Task material:
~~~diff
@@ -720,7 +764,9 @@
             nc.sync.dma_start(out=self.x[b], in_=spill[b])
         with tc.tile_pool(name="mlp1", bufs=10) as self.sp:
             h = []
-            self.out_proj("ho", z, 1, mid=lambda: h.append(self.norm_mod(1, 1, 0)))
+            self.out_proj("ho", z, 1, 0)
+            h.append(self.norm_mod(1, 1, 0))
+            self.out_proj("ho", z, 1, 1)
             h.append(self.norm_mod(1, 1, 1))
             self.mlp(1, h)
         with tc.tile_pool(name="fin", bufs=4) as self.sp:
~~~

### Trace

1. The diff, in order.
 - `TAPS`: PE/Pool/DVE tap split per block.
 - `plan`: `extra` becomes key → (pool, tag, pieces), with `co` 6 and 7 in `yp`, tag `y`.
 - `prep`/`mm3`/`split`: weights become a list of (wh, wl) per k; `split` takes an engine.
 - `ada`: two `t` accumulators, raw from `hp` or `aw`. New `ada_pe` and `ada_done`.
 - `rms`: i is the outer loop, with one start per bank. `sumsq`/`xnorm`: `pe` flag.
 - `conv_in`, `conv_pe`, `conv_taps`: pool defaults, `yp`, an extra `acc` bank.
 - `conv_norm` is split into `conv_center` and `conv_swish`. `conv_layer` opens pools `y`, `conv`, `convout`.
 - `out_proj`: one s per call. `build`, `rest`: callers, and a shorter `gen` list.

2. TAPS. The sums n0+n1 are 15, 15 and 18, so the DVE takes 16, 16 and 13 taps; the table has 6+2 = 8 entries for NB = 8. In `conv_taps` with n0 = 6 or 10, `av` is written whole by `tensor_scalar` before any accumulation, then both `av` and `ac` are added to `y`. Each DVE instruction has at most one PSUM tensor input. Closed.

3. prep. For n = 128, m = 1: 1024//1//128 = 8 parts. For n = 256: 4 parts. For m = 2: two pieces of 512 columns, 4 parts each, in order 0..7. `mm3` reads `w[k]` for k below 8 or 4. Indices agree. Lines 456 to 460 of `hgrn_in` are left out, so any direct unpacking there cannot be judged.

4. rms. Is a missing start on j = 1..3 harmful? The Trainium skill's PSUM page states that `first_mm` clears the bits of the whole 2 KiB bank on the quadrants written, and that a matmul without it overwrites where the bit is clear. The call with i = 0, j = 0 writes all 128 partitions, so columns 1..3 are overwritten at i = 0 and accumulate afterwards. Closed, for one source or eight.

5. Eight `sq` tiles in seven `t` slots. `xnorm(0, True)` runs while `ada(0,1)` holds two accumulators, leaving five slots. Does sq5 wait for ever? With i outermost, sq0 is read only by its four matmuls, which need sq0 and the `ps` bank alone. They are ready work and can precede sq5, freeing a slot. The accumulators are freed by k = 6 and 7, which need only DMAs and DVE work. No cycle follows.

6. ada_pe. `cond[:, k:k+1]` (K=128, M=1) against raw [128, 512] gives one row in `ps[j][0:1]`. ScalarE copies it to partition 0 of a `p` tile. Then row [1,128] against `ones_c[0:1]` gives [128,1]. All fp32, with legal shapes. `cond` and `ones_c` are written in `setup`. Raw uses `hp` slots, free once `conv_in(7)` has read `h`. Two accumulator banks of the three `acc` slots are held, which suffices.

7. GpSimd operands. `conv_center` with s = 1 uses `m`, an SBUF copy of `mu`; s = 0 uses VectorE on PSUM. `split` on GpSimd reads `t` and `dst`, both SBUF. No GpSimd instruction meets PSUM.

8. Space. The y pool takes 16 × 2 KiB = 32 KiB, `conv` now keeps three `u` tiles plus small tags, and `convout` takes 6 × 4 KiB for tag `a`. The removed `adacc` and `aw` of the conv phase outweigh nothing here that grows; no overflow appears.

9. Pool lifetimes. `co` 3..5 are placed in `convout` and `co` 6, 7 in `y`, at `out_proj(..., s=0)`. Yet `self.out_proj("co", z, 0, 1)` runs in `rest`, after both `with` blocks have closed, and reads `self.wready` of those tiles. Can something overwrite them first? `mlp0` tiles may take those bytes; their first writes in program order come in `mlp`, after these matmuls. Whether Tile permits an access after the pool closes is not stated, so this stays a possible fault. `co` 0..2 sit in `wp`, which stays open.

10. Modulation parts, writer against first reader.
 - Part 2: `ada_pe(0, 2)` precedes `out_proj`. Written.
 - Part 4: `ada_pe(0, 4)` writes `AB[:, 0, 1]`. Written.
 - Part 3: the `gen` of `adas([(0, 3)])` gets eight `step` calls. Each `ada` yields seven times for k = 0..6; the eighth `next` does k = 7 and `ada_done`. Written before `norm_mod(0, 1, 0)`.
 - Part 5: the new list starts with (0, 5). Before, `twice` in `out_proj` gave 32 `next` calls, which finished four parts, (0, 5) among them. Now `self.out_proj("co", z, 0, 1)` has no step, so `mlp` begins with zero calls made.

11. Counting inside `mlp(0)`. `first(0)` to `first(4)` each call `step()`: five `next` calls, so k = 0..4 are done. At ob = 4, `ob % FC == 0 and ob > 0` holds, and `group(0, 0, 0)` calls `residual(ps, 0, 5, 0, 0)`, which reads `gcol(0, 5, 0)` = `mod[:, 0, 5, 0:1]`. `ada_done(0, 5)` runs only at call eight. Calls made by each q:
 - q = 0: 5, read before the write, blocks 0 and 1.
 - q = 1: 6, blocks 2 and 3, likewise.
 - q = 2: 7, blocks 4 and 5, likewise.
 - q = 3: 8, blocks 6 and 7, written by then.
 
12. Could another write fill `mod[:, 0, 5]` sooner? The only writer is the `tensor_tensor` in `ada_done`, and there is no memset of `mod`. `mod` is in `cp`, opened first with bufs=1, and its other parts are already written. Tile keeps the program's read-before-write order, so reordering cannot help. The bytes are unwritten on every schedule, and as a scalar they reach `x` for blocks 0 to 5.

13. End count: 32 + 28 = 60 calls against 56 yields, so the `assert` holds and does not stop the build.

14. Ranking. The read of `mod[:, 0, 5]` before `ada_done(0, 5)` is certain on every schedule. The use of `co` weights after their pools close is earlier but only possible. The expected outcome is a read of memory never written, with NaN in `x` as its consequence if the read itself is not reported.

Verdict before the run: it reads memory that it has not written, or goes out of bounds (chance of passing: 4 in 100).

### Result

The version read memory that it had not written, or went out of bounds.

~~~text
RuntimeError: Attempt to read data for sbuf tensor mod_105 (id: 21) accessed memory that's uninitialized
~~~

Problem: Write out every line of the material exactly as it appears.

The completed task:
~~~diff
@@ -720,7 +764,9 @@
             nc.sync.dma_start(out=self.x[b], in_=spill[b])
         with tc.tile_pool(name="mlp1", bufs=10) as self.sp:
             h = []
-            self.out_proj("ho", z, 1, mid=lambda: h.append(self.norm_mod(1, 1, 0)))
+            self.out_proj("ho", z, 1, 0)
+            h.append(self.norm_mod(1, 1, 0))
+            self.out_proj("ho", z, 1, 1)
             h.append(self.norm_mod(1, 1, 1))
             self.mlp(1, h)
         with tc.tile_pool(name="fin", bufs=4) as self.sp:
~~~

### Trace

1. The diff, in order.
 - `TAPS`: PE/Pool/DVE tap split per block.
 - `plan`: `extra` becomes key → (pool, tag, pieces), with `co` 6 and 7 in `yp`, tag `y`.
 - `prep`/`mm3`/`split`: weights become a list of (wh, wl) per k; `split` takes an engine.
 - `ada`: two `t` accumulators, raw from `hp` or `aw`. New `ada_pe` and `ada_done`.
 - `rms`: i is the outer loop, with one start per bank. `sumsq`/`xnorm`: `pe` flag.
 - `conv_in`, `conv_pe`, `conv_taps`: pool defaults, `yp`, an extra `acc` bank.
 - `conv_norm` is split into `conv_center` and `conv_swish`. `conv_layer` opens pools `y`, `conv`, `convout`.
 - `out_proj`: one s per call. `build`, `rest`: callers, and a shorter `gen` list.

2. TAPS. The sums n0+n1 are 15, 15 and 18, so the DVE takes 16, 16 and 13 taps; the table has 6+2 = 8 entries for NB = 8. In `conv_taps` with n0 = 6 or 10, `av` is written whole by `tensor_scalar` before any accumulation, then both `av` and `ac` are added to `y`. Each DVE instruction has at most one PSUM tensor input. Closed.

3. prep. For n = 128, m = 1: 1024//1//128 = 8 parts. For n = 256: 4 parts. For m = 2: two pieces of 512 columns, 4 parts each, in order 0..7. `mm3` reads `w[k]` for k below 8 or 4. Indices agree. Lines 456 to 460 of `hgrn_in` are left out, so any direct unpacking there cannot be judged.

4. rms. Is a missing start on j = 1..3 harmful? The Trainium skill's PSUM page states that `first_mm` clears the bits of the whole 2 KiB bank on the quadrants written, and that a matmul without it overwrites where the bit is clear. The call with i = 0, j = 0 writes all 128 partitions, so columns 1..3 are overwritten at i = 0 and accumulate afterwards. Closed, for one source or eight.

5. Eight `sq` tiles in seven `t` slots. `xnorm(0, True)` runs while `ada(0,1)` holds two accumulators, leaving five slots. Does sq5 wait for ever? With i outermost, sq0 is read only by its four matmuls, which need sq0 and the `ps` bank alone. They are ready work and can precede sq5, freeing a slot. The accumulators are freed by k = 6 and 7, which need only DMAs and DVE work. No cycle follows.

6. ada_pe. `cond[:, k:k+1]` (K=128, M=1) against raw [128, 512] gives one row in `ps[j][0:1]`. ScalarE copies it to partition 0 of a `p` tile. Then row [1,128] against `ones_c[0:1]` gives [128,1]. All fp32, with legal shapes. `cond` and `ones_c` are written in `setup`. Raw uses `hp` slots, free once `conv_in(7)` has read `h`. Two accumulator banks of the three `acc` slots are held, which suffices.

7. GpSimd operands. `conv_center` with s = 1 uses `m`, an SBUF copy of `mu`; s = 0 uses VectorE on PSUM. `split` on GpSimd reads `t` and `dst`, both SBUF. No GpSimd instruction meets PSUM.

8. Space. The y pool takes 16 × 2 KiB = 32 KiB, `conv` now keeps three `u` tiles plus small tags, and `convout` takes 6 × 4 KiB for tag `a`. The removed `adacc` and `aw` of the conv phase outweigh nothing here that grows; no overflow appears.

9. Pool lifetimes. `co` 3..5 are placed in `convout` and `co` 6, 7 in `y`, at `out_proj(..., s=0)`. Yet `self.out_proj("co", z, 0, 1)` runs in `rest`, after both `with` blocks have closed, and reads `self.wready` of those tiles. Can something overwrite them first? `mlp0` tiles may take those bytes; their first writes in program order come in `mlp`, after these matmuls. Whether Tile permits an access after the pool closes is not stated, so this stays a possible fault. `co` 0..2 sit in `wp`, which stays open.

10. Modulation parts, writer against first reader.
 - Part 2: `ada_pe(0, 2)` precedes `out_proj`. Written.
 - Part 4: `ada_pe(0, 4)` writes `AB[:, 0, 1]`. Written.
 - Part 3: the `gen` of `adas([(0, 3)])` gets eight `step` calls. Each `ada` yields seven times for k = 0..6; the eighth `next` does k = 7 and `ada_done`. Written before `norm_mod(0, 1, 0)`.
 - Part 5: the new list starts with (0, 5). Before, `twice` in `out_proj` gave 32 `next` calls, which finished four parts, (0, 5) among them. Now `self.out_proj("co", z, 0, 1)` has no step, so `mlp` begins with zero calls made.

11. Counting inside `mlp(0)`. `first(0)` to `first(4)` each call `step()`: five `next` calls, so k = 0..4 are done. At ob = 4, `ob % FC == 0 and ob > 0` holds, and `group(0, 0, 0)` calls `residual(ps, 0, 5, 0, 0)`, which reads `gcol(0, 5, 0)` = `mod[:, 0, 5, 0:1]`. `ada_done(0, 5)` runs only at call eight. Calls made by each q:
 - q = 0: 5, read before the write, blocks 0 and 1.
 - q = 1: 6, blocks 2 and 3, likewise.
 - q = 2: 7, blocks 4 and 5, likewise.
 - q = 3: 8, blocks 6 and 7, written by then.
 
12. Could another write fill `mod[:, 0, 5]` sooner? The only writer is the `tensor_tensor` in `ada_done`, and there is no memset of `mod`. `mod` is in `cp`, opened first with bufs=1, and its other parts are already written. Tile keeps the program's read-before-write order, so reordering cannot help. The bytes are unwritten on every schedule, and as a scalar they reach `x` for blocks 0 to 5.

13. End count: 32 + 28 = 60 calls against 56 yields, so the `assert` holds and does not stop the build.

14. Ranking. The read of `mod[:, 0, 5]` before `ada_done(0, 5)` is certain on every schedule. The use of `co` weights after their pools close is earlier but only possible. The expected outcome is a read of memory never written, with NaN in `x` as its consequence if the read itself is not reported.

Verdict before the run: it reads memory that it has not written, or goes out of bounds (chance of passing: 4 in 100).

### Result

The version read memory that it had not written, or went out of bounds.

~~~text
RuntimeError: Attempt to read data for sbuf tensor mod_105 (id: 21) accessed memory that's uninitialized
~~~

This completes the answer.